### WHAT NEEDS TO BE DONE
Repeat, line for line, the entries below from the first line to the line containing "become views of", counting both ends.

### GIVEN DATA

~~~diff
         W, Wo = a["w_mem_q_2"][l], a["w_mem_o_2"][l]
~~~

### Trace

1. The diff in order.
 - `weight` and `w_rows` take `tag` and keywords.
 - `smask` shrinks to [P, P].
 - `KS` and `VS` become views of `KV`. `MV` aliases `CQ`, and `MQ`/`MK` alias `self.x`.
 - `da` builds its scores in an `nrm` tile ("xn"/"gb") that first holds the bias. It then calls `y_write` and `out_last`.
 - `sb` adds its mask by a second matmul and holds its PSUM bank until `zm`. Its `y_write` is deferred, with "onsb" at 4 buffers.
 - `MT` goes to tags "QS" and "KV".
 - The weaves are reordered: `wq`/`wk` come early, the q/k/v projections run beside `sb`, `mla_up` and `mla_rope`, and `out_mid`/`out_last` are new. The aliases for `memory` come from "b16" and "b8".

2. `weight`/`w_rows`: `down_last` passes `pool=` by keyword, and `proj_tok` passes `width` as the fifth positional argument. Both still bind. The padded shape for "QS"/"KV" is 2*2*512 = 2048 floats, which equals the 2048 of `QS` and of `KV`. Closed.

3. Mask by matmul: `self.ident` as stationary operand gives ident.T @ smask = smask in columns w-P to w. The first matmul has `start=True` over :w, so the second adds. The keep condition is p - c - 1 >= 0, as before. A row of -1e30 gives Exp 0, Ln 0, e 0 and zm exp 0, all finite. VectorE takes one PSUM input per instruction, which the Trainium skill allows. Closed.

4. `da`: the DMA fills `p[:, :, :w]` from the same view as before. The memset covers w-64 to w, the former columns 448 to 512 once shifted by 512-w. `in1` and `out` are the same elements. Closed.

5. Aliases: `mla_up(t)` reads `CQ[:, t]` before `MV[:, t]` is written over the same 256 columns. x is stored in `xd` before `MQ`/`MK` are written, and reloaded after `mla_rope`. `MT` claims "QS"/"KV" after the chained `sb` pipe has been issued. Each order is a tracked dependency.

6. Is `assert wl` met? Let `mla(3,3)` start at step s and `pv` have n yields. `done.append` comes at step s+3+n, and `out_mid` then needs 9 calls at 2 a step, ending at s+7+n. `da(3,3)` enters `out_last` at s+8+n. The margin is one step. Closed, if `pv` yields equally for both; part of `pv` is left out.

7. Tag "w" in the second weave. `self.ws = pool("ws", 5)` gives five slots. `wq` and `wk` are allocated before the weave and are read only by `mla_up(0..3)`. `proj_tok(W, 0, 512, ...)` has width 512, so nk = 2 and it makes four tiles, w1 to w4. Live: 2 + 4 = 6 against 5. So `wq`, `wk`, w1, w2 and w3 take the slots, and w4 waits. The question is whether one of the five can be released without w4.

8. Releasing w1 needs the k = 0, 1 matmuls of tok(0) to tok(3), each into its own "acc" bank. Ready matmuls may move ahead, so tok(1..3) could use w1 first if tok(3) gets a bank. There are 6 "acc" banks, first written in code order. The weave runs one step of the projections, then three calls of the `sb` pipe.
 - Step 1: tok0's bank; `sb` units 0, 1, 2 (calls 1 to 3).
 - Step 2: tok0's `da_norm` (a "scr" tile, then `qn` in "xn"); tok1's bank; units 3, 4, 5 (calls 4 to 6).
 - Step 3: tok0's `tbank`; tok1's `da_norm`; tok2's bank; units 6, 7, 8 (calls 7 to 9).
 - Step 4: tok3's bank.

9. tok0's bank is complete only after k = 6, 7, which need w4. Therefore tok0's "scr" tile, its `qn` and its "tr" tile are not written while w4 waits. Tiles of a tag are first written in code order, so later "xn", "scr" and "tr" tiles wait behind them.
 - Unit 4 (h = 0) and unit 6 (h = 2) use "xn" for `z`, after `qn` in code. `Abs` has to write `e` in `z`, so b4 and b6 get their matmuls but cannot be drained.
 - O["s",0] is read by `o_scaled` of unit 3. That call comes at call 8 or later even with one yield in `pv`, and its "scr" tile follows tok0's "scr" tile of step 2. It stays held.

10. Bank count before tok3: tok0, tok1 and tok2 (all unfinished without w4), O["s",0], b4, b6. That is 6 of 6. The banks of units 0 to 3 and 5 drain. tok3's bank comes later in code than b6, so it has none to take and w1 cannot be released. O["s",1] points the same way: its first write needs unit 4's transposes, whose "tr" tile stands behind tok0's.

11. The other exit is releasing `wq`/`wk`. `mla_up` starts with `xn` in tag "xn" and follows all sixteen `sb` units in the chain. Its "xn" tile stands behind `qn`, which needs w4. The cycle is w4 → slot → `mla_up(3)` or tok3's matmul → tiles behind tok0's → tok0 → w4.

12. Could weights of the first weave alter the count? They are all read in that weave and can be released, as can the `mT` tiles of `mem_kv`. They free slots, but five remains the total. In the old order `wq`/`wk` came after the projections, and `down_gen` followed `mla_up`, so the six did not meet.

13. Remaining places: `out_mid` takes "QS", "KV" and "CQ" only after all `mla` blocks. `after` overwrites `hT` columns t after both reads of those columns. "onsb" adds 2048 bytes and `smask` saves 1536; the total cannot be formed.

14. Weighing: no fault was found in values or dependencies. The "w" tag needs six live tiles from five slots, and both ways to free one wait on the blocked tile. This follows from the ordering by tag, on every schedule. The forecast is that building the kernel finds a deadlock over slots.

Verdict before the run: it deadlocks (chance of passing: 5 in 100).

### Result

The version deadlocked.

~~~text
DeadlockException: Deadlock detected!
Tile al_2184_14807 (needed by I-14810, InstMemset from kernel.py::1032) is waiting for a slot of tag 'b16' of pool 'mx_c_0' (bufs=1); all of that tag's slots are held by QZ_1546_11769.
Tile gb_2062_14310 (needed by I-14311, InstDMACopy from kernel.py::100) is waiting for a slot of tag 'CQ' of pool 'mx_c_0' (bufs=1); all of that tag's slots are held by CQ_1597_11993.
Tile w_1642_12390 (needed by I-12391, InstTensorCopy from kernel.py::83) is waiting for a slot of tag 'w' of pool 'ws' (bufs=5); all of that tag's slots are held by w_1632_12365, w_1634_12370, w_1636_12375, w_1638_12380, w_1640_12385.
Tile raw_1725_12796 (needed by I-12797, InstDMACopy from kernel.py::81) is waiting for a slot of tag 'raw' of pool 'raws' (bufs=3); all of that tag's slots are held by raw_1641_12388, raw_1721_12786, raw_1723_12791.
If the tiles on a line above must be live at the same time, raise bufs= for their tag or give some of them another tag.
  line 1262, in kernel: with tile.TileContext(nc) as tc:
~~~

### ANSWER SECTION
~~~diff
         W, Wo = a["w_mem_q_2"][l], a["w_mem_o_2"][l]
~~~

### Trace

1. The diff in order.
 - `weight` and `w_rows` take `tag` and keywords.
 - `smask` shrinks to [P, P].
 - `KS` and `VS` become views of `KV`. `MV` aliases `CQ`, and `MQ`/`MK` alias `self.x`.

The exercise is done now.